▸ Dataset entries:
◆ ◆ ◆ ◆ ◆
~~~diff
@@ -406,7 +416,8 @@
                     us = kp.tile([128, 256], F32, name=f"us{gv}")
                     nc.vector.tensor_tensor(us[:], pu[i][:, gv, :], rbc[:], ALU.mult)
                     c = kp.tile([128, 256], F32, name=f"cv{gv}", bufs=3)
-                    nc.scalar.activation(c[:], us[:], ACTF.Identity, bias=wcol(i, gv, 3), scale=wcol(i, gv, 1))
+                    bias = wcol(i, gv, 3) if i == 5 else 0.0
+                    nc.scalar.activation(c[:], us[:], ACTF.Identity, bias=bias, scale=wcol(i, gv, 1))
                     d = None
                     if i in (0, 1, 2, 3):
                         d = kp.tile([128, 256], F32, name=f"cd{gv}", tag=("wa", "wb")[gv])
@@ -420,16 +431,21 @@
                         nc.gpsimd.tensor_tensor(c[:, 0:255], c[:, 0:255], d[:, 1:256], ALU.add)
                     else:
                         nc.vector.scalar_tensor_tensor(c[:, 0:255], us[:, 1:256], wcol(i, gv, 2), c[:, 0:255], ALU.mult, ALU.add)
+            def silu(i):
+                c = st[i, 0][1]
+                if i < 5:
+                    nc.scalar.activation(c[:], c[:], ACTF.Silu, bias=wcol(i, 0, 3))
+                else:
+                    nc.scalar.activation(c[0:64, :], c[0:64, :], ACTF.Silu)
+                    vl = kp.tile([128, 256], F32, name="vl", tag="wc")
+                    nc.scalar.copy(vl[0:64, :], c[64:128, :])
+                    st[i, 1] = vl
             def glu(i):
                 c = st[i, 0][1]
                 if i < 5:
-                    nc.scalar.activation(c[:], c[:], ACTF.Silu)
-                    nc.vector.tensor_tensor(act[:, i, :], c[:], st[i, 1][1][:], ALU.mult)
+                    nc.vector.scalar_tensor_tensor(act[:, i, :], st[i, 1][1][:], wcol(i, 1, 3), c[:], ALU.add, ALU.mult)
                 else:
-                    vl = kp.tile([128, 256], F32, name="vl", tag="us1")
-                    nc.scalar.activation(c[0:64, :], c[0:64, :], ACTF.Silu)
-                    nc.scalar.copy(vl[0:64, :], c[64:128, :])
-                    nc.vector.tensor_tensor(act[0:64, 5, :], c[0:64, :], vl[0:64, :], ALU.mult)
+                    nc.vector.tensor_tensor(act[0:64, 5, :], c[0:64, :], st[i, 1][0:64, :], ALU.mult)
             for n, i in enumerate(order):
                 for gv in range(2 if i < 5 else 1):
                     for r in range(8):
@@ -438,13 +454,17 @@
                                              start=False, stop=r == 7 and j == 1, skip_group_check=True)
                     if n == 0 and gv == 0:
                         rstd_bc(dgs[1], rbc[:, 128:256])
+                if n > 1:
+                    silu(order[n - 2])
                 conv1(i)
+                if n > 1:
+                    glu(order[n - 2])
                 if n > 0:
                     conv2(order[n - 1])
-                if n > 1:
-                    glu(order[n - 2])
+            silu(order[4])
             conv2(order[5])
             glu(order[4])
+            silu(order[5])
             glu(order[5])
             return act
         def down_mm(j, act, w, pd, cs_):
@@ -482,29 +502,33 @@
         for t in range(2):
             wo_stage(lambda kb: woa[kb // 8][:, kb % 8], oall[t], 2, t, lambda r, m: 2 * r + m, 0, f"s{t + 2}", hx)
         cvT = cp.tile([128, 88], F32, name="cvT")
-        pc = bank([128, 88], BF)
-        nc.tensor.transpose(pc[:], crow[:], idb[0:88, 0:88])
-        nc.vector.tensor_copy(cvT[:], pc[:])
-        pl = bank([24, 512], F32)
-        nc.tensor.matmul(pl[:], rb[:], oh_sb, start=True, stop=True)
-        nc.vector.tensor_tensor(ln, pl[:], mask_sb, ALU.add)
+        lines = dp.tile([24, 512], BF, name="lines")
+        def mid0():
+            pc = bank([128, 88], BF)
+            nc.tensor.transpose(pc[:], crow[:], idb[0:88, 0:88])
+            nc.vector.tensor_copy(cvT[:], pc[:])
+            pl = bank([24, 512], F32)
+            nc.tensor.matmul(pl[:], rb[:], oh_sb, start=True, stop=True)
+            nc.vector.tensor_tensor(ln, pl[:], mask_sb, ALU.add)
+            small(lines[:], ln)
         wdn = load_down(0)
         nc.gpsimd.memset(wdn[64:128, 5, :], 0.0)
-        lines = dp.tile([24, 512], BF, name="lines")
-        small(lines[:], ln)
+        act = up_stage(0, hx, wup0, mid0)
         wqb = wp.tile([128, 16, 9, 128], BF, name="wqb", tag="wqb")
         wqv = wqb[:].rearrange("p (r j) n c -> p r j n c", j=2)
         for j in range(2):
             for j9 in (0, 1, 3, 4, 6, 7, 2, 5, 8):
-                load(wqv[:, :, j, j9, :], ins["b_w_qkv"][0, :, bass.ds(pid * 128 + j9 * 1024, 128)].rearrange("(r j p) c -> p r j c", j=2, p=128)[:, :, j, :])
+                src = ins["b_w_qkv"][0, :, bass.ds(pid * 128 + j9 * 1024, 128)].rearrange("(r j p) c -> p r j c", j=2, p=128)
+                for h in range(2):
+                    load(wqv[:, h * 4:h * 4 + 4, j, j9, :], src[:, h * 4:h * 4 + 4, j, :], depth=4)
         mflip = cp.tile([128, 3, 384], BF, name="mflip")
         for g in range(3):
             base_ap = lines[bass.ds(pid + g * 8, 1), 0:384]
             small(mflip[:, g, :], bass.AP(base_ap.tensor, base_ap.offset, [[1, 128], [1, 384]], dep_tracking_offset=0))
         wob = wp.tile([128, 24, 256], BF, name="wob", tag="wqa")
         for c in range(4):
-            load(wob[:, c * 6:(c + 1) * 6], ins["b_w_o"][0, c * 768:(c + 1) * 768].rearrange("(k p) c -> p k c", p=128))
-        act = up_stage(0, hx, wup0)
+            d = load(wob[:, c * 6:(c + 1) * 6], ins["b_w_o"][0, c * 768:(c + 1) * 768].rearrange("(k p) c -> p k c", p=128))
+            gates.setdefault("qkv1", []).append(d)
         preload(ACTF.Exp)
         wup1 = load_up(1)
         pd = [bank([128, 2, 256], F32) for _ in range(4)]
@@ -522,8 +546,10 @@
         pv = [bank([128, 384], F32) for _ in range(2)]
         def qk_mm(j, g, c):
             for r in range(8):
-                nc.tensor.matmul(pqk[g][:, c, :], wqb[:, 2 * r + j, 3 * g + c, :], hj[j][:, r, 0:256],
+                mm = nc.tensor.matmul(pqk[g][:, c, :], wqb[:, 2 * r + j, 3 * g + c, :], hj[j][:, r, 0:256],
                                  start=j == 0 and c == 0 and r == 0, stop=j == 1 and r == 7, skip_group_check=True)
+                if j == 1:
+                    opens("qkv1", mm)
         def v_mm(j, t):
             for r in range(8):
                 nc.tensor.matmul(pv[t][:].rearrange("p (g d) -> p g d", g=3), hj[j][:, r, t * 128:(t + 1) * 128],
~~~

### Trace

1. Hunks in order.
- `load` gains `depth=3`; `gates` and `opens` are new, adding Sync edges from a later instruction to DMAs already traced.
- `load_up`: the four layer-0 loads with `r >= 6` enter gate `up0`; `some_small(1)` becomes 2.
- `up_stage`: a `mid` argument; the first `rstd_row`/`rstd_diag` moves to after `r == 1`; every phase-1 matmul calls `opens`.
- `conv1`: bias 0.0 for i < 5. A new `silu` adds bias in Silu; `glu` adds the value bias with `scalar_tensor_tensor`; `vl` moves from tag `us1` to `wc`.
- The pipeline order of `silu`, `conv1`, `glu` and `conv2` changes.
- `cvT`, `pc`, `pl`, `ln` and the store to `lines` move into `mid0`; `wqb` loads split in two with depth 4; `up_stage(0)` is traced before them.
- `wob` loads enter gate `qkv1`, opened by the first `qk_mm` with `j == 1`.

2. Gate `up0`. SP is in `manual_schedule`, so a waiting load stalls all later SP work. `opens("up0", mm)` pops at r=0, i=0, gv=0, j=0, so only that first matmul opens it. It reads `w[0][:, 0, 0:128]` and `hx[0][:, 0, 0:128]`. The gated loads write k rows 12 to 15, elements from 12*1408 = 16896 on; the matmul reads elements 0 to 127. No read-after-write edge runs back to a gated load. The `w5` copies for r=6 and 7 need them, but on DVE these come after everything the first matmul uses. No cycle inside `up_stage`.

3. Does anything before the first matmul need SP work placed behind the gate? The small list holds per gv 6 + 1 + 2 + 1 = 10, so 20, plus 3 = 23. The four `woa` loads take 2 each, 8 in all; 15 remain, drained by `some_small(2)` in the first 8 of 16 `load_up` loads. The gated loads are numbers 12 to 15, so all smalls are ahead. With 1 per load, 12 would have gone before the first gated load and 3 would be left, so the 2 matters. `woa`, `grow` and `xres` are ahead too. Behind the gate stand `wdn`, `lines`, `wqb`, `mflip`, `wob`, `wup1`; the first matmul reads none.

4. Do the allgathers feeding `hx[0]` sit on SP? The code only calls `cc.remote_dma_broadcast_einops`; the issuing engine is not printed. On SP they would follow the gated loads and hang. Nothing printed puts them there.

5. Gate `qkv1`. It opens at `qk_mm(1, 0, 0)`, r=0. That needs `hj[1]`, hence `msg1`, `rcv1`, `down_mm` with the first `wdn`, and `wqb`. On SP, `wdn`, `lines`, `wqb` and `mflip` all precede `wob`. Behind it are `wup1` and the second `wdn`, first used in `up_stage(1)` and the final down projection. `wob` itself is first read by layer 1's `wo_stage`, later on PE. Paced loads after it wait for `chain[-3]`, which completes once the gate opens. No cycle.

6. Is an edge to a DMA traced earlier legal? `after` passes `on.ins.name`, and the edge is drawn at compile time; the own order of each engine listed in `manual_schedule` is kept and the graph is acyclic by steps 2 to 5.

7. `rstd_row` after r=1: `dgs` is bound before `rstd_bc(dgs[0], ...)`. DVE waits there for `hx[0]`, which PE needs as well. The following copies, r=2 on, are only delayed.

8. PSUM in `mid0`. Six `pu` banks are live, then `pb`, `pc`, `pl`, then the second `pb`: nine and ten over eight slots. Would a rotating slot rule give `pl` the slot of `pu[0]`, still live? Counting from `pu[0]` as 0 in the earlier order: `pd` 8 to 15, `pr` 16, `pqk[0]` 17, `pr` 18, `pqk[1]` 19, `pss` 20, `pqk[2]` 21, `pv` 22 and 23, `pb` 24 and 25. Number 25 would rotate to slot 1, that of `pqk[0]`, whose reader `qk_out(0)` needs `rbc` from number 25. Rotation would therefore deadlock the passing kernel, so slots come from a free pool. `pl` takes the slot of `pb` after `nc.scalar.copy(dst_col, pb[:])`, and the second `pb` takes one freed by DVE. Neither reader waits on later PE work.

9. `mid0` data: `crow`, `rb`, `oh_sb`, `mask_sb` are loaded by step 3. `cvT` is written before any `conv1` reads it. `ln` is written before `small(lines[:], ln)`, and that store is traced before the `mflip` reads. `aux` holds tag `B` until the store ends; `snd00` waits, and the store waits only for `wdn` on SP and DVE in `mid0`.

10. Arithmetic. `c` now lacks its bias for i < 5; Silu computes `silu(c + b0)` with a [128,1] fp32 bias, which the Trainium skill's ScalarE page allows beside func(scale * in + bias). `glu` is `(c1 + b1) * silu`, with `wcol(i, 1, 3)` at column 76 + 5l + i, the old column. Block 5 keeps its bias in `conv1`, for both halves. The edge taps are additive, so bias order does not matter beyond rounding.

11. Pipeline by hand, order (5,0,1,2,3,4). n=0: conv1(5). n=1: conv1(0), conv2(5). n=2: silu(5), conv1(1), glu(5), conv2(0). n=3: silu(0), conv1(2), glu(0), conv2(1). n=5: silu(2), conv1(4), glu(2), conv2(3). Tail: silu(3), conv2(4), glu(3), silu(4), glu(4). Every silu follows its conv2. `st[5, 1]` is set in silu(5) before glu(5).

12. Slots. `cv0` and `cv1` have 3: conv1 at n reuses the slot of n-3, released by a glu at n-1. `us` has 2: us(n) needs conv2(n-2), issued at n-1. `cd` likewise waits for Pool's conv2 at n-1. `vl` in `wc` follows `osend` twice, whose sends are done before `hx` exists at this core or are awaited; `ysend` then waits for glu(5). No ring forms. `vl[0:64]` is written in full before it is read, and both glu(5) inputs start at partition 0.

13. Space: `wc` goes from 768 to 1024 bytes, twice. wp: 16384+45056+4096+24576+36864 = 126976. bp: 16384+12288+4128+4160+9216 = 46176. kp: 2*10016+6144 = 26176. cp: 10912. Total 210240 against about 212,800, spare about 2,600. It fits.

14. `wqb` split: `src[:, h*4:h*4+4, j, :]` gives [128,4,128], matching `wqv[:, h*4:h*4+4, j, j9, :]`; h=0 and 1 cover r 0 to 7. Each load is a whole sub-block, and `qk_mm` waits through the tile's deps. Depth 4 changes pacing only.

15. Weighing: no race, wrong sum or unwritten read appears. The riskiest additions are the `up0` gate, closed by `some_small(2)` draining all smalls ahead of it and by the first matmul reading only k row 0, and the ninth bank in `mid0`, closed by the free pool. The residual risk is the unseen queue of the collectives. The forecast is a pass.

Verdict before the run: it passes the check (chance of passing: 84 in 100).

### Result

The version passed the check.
◆ ◆ ◆ ◆ ◆
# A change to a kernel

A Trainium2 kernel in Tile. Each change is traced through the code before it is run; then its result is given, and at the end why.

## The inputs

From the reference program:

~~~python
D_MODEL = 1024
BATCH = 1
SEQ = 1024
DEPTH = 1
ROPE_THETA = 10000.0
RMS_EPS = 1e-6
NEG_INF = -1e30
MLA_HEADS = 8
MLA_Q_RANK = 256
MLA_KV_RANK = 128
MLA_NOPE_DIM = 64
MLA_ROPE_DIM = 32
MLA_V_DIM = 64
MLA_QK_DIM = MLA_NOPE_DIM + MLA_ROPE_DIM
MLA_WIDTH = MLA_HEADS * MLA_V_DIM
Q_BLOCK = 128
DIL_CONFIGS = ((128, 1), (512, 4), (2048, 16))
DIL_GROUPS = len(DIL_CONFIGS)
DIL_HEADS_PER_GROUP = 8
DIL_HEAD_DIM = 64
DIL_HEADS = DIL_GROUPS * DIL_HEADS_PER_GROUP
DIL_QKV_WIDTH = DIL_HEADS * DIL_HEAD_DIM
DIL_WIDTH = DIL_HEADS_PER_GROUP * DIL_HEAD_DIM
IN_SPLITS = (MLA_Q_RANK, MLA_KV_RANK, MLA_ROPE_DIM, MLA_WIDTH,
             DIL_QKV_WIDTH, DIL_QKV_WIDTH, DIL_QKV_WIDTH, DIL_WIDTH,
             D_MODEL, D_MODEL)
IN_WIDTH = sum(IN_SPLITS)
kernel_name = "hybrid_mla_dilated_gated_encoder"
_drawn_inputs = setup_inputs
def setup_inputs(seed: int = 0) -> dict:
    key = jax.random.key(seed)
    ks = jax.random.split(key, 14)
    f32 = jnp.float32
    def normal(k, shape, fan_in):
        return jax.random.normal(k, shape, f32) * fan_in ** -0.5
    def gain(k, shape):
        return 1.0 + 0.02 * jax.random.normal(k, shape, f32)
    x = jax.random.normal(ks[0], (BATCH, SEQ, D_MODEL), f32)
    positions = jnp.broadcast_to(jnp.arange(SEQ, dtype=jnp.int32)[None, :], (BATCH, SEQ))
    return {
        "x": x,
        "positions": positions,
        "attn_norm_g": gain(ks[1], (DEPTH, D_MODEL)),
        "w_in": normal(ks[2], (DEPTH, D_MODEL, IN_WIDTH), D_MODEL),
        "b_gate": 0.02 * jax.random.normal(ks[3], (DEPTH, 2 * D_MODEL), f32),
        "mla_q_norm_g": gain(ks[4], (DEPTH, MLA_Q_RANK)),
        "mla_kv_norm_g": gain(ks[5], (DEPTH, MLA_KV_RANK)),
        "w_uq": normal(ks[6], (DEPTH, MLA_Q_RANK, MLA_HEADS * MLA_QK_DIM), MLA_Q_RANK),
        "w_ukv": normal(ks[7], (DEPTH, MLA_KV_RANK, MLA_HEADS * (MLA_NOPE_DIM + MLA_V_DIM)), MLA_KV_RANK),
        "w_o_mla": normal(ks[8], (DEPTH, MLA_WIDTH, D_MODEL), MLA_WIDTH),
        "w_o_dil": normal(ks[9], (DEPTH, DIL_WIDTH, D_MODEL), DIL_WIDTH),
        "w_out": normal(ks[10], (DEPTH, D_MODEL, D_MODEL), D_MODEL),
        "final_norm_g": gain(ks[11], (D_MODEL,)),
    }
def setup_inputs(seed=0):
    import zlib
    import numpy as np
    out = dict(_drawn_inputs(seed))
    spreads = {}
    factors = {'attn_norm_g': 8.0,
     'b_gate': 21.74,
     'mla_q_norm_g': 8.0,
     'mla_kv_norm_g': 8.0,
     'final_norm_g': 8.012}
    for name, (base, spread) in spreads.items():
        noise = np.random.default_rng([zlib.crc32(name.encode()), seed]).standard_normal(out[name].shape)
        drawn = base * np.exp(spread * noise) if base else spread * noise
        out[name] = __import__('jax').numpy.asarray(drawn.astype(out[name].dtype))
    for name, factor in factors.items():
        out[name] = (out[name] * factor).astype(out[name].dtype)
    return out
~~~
◆ ◆ ◆ ◆ ◆
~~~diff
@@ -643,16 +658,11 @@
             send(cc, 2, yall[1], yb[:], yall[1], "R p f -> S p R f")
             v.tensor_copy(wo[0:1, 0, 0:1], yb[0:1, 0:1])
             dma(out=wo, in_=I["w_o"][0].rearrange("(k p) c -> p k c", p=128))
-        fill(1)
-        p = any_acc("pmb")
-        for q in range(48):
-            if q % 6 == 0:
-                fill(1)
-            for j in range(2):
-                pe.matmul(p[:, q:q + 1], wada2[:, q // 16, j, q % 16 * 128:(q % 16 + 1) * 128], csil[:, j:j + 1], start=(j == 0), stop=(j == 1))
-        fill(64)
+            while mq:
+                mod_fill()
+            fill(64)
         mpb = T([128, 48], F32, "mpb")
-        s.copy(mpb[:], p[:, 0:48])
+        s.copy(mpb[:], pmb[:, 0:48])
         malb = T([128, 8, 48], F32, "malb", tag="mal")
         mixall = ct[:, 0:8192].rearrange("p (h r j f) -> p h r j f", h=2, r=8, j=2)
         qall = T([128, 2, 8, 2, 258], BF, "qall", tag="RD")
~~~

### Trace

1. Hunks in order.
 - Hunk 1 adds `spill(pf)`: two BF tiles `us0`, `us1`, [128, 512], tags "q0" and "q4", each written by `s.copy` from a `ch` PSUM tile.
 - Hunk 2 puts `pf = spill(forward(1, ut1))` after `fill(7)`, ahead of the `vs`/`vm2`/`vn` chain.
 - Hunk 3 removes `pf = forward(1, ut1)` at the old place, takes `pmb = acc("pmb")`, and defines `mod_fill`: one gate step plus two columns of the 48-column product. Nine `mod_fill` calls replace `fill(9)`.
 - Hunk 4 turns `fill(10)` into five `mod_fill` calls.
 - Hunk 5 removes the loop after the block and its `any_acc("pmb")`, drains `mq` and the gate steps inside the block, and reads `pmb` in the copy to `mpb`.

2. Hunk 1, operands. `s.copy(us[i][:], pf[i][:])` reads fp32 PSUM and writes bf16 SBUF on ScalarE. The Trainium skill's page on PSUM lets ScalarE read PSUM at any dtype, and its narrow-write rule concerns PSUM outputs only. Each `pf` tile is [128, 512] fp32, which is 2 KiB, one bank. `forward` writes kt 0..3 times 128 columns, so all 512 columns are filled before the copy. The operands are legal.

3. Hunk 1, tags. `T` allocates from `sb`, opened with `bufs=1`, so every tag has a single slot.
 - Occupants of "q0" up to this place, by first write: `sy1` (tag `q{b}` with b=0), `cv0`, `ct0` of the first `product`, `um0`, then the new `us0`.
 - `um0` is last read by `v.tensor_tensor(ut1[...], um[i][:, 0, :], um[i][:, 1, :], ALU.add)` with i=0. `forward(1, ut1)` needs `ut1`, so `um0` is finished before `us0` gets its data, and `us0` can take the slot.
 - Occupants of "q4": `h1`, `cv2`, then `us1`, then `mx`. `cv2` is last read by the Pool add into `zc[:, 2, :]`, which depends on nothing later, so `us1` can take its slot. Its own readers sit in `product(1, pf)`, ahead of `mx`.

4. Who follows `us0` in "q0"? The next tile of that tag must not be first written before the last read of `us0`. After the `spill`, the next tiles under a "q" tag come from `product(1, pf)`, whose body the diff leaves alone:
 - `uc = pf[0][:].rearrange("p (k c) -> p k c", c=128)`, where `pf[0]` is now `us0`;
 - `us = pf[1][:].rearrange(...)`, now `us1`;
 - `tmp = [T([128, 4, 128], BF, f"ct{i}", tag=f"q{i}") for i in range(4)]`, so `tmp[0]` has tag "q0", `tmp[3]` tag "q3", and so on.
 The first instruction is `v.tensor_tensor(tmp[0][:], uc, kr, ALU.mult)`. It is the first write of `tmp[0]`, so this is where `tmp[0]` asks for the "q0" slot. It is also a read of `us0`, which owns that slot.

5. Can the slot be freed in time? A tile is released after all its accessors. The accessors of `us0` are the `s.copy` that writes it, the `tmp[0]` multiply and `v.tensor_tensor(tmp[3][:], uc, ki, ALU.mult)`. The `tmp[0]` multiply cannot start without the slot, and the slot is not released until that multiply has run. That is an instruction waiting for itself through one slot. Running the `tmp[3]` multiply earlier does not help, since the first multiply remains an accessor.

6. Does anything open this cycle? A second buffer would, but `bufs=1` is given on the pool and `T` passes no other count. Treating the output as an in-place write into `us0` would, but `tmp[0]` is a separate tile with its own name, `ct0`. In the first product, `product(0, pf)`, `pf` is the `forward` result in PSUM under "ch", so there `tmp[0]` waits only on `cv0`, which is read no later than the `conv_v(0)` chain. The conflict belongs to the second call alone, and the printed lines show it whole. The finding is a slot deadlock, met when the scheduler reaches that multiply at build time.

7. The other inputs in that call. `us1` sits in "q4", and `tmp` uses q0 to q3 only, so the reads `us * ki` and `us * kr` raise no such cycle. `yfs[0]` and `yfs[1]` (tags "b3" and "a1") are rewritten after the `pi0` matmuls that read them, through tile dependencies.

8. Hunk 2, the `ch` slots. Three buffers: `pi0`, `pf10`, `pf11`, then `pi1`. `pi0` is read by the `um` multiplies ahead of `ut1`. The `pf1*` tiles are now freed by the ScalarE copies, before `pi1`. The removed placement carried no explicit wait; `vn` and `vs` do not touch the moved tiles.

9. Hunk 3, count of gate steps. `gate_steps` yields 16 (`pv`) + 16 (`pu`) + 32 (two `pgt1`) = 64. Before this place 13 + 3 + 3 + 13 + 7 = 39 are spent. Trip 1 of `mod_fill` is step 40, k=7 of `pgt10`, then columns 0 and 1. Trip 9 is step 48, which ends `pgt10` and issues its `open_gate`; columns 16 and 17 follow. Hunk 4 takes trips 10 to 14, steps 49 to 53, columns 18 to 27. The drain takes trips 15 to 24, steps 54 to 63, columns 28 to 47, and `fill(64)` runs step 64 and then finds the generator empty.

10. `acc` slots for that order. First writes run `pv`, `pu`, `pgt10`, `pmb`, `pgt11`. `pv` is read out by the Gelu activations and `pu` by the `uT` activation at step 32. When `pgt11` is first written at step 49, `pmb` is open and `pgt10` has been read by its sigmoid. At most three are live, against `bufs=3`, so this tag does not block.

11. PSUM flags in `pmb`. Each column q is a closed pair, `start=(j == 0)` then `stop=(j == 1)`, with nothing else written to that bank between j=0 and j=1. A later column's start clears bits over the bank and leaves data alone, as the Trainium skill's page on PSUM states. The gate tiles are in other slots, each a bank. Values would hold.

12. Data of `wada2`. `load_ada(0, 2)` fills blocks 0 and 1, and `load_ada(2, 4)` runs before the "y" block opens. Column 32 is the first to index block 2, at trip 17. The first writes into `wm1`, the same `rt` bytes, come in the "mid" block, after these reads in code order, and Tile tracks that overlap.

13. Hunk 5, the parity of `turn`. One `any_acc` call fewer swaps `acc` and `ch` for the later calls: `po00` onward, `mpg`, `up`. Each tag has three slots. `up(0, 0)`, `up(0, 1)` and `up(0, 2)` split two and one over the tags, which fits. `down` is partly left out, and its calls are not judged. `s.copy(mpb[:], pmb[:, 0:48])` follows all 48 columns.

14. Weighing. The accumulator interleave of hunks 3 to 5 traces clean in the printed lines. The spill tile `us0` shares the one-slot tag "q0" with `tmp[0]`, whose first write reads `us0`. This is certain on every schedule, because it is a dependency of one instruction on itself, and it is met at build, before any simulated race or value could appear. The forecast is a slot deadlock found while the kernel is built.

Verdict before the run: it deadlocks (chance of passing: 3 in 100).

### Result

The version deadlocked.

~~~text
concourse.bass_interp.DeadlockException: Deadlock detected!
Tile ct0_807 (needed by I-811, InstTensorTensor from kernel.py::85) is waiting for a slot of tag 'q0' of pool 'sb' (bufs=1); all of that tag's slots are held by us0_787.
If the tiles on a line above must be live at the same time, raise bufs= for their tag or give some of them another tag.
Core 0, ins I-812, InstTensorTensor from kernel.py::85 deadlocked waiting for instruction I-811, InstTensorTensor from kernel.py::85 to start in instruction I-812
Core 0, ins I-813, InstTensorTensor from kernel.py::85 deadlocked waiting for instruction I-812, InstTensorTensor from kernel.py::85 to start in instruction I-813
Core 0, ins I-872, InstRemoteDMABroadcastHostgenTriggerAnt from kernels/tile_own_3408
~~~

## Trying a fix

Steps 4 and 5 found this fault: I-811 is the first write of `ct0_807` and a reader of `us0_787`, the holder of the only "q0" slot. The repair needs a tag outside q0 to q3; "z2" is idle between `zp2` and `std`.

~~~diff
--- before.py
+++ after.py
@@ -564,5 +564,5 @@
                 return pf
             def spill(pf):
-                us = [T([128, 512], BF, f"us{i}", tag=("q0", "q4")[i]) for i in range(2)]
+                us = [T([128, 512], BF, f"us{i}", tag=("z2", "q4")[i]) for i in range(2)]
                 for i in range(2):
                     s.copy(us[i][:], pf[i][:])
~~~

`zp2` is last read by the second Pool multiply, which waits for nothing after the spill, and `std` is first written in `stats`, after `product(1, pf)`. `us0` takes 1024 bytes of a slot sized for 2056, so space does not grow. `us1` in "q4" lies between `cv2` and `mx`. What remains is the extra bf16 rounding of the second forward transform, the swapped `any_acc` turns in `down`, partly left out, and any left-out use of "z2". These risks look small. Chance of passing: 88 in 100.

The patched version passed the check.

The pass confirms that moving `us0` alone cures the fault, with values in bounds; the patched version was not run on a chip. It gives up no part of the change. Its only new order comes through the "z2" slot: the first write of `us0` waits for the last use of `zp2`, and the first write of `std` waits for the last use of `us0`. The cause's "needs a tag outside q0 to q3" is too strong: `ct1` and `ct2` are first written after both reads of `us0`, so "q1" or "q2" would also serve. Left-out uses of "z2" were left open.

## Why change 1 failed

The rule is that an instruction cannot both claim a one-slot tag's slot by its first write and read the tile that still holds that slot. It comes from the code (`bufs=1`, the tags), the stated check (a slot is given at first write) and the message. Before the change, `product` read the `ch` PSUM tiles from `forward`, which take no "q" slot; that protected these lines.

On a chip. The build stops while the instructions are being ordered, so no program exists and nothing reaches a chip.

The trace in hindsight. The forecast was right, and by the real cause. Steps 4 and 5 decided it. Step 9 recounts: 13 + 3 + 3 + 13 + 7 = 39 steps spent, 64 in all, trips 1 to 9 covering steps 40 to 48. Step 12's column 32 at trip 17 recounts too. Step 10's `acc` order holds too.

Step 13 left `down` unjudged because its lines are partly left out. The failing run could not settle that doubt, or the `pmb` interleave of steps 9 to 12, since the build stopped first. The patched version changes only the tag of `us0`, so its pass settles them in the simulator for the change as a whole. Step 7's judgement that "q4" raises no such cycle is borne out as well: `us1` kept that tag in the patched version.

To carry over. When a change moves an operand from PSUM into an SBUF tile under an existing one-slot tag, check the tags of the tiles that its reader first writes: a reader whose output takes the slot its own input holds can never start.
◆ ◆ ◆ ◆ ◆
▸ Task directions: Beginning at the line with "3. Hunk 1, tags." and stopping after the line with "by the Pool", please write out every line of the data above exactly and nothing else.

▸ The answer:
3. Hunk 1, tags. `T` allocates from `sb`, opened with `bufs=1`, so every tag has a single slot.
 - Occupants of "q0" up to this place, by first write: `sy1` (tag `q{b}` with b=0), `cv0`, `ct0` of the first `product`, `um0`, then the new `us0`.
 - `um0` is last read by `v.tensor_tensor(ut1[...], um[i][:, 0, :], um[i][:, 1, :], ALU.add)` with i=0. `forward(1, ut1)` needs `ut1`, so `um0` is finished before `us0` gets its data, and `us0` can take the slot.
 - Occupants of "q4": `h1`, `cv2`, then `us1`, then `mx`. `cv2` is last read by the Pool add into `zc[:, 2, :]`, which depends on nothing later, so `us1` can take its slot. Its own readers sit in `product(1, pf)`, ahead of `mx`.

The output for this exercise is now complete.